YOUR TASK:
Working from the records below, repeat exactly the lines starting at the line that contains "The version failed with a semaphore race." and ending at the line that contains "The patched version passed the check.", inclusive.

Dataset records
■ ■ ■ ■ ■ ■ ■

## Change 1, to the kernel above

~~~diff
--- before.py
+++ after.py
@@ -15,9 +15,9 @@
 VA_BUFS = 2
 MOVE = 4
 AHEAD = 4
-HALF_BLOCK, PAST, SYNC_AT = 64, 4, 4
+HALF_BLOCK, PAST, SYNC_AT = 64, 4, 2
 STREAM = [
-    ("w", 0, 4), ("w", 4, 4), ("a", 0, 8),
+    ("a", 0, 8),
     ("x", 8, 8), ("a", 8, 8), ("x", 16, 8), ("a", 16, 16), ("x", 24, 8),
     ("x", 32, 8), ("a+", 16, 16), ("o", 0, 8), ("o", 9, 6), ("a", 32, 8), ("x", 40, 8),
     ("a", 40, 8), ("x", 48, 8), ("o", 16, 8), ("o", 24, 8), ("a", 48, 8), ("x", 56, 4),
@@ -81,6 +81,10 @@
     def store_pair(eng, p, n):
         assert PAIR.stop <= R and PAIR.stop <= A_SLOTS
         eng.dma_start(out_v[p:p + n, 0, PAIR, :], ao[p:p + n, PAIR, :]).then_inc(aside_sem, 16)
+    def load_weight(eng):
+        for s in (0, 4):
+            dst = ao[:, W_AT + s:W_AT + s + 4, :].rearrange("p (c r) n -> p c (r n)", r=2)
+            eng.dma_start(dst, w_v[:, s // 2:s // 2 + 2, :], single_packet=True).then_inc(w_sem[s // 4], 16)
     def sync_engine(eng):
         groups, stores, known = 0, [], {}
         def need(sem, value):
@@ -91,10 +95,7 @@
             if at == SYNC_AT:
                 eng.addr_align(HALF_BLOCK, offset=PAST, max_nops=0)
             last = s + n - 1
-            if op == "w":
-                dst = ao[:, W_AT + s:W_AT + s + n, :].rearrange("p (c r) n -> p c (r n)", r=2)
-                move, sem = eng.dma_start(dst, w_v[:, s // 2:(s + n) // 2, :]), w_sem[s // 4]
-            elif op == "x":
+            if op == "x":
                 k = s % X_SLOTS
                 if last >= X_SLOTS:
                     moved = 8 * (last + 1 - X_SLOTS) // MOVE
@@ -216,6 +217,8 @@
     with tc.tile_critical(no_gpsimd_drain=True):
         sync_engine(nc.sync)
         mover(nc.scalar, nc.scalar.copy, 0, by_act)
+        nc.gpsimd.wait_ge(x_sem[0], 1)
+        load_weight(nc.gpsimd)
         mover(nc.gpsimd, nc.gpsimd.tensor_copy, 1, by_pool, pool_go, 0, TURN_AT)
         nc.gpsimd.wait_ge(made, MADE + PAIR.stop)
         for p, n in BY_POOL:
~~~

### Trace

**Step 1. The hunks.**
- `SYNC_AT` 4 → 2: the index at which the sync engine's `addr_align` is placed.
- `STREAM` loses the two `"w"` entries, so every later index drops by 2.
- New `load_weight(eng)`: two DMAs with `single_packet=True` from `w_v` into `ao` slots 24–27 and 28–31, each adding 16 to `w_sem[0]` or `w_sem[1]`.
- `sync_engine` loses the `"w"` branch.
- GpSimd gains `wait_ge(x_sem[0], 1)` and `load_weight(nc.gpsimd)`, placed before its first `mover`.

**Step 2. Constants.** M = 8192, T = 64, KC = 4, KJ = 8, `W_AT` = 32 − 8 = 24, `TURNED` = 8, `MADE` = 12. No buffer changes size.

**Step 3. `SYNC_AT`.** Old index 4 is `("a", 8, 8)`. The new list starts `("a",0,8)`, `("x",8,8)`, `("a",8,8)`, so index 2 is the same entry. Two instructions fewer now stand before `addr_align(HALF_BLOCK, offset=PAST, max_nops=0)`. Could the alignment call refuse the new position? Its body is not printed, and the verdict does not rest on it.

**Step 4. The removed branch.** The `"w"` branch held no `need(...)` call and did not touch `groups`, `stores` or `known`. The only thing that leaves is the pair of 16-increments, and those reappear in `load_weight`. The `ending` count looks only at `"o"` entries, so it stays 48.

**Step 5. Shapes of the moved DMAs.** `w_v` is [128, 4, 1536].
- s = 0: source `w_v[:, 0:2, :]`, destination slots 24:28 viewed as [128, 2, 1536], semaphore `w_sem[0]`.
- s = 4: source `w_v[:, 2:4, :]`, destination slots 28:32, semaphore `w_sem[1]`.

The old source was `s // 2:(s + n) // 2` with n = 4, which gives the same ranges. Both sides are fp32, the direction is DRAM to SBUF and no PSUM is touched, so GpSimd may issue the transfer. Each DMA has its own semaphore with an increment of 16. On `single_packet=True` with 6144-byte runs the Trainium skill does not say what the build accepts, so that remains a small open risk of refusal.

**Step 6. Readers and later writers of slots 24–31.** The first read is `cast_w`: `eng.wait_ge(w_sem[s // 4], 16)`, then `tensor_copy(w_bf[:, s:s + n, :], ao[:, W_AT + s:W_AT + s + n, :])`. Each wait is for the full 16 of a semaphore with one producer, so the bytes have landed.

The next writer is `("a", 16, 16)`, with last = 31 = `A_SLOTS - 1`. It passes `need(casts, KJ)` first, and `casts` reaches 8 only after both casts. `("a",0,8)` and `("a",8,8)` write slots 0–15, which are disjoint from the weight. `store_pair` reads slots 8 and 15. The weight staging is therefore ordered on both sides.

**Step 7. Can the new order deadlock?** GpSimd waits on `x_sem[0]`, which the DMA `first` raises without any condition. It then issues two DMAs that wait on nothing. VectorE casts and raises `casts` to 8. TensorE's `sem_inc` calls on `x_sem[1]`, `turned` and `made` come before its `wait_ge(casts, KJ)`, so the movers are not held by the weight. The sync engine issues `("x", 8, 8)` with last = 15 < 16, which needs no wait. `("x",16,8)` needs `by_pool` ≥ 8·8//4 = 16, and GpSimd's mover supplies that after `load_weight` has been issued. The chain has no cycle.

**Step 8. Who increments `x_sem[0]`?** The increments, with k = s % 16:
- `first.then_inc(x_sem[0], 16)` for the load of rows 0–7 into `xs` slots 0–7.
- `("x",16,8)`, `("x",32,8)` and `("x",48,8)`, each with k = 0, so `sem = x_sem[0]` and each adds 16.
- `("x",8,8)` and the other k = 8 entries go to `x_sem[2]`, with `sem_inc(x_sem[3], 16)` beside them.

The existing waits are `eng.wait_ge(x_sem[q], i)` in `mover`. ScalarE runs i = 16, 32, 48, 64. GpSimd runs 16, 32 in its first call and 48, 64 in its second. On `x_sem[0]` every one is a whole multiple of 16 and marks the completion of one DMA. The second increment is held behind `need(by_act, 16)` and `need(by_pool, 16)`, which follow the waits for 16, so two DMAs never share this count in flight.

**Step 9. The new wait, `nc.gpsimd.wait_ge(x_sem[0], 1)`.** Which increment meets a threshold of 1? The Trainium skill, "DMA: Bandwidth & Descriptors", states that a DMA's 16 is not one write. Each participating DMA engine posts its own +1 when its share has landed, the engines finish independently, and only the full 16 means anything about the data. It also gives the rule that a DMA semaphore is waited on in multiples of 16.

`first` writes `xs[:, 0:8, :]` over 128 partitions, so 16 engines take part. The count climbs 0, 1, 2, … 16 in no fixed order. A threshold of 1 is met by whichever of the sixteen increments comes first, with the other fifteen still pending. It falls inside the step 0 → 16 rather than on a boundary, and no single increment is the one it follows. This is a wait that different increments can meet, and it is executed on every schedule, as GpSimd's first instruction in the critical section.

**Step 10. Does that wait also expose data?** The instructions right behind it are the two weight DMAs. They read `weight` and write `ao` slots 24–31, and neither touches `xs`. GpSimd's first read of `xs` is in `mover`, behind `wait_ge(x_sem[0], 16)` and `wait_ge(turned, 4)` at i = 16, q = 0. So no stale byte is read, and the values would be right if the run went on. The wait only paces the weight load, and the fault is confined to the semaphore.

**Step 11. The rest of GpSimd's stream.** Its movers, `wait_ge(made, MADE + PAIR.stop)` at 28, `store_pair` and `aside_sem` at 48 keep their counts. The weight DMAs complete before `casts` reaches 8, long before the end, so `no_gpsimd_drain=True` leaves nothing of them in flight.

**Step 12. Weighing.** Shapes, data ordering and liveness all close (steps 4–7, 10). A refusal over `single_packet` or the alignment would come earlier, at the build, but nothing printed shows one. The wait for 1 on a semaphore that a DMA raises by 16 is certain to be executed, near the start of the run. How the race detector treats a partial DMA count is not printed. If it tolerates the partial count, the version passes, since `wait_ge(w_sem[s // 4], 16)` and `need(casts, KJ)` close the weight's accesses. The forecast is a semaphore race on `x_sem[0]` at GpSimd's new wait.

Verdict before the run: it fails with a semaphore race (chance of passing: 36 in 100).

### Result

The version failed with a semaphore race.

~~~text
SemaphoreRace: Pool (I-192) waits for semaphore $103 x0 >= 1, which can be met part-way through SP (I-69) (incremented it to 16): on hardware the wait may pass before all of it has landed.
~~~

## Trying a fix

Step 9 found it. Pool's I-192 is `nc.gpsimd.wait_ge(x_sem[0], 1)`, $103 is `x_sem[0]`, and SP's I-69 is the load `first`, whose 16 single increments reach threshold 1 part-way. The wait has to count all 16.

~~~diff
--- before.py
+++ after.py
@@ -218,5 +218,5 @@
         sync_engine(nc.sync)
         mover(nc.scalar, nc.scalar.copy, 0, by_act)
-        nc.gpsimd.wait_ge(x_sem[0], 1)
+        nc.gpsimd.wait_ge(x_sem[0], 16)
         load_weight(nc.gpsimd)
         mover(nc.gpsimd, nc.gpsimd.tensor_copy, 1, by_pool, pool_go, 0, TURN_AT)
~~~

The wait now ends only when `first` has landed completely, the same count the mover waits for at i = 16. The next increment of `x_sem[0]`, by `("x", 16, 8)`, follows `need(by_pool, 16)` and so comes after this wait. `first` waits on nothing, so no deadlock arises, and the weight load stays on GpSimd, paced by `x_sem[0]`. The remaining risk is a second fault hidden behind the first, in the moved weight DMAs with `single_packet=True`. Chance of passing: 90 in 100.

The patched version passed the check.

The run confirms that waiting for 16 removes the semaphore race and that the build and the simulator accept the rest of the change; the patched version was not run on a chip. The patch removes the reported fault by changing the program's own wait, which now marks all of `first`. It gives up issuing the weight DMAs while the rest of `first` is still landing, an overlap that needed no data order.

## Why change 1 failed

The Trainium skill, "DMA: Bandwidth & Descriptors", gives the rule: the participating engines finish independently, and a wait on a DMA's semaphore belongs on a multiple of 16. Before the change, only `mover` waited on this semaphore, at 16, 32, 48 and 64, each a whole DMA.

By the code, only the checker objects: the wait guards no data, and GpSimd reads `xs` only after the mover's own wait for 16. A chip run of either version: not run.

■ ■ ■ ■ ■ ■ ■

RESULT OF THE EXERCISE:
The version failed with a semaphore race.

~~~text
SemaphoreRace: Pool (I-192) waits for semaphore $103 x0 >= 1, which can be met part-way through SP (I-69) (incremented it to 16): on hardware the wait may pass before all of it has landed.
~~~

## Trying a fix

Step 9 found it. Pool's I-192 is `nc.gpsimd.wait_ge(x_sem[0], 1)`, $103 is `x_sem[0]`, and SP's I-69 is the load `first`, whose 16 single increments reach threshold 1 part-way. The wait has to count all 16.

~~~diff
--- before.py
+++ after.py
@@ -218,5 +218,5 @@
         sync_engine(nc.sync)
         mover(nc.scalar, nc.scalar.copy, 0, by_act)
-        nc.gpsimd.wait_ge(x_sem[0], 1)
+        nc.gpsimd.wait_ge(x_sem[0], 16)
         load_weight(nc.gpsimd)
         mover(nc.gpsimd, nc.gpsimd.tensor_copy, 1, by_pool, pool_go, 0, TURN_AT)
~~~

The wait now ends only when `first` has landed completely, the same count the mover waits for at i = 16. The next increment of `x_sem[0]`, by `("x", 16, 8)`, follows `need(by_pool, 16)` and so comes after this wait. `first` waits on nothing, so no deadlock arises, and the weight load stays on GpSimd, paced by `x_sem[0]`. The remaining risk is a second fault hidden behind the first, in the moved weight DMAs with `single_packet=True`. Chance of passing: 90 in 100.

The patched version passed the check.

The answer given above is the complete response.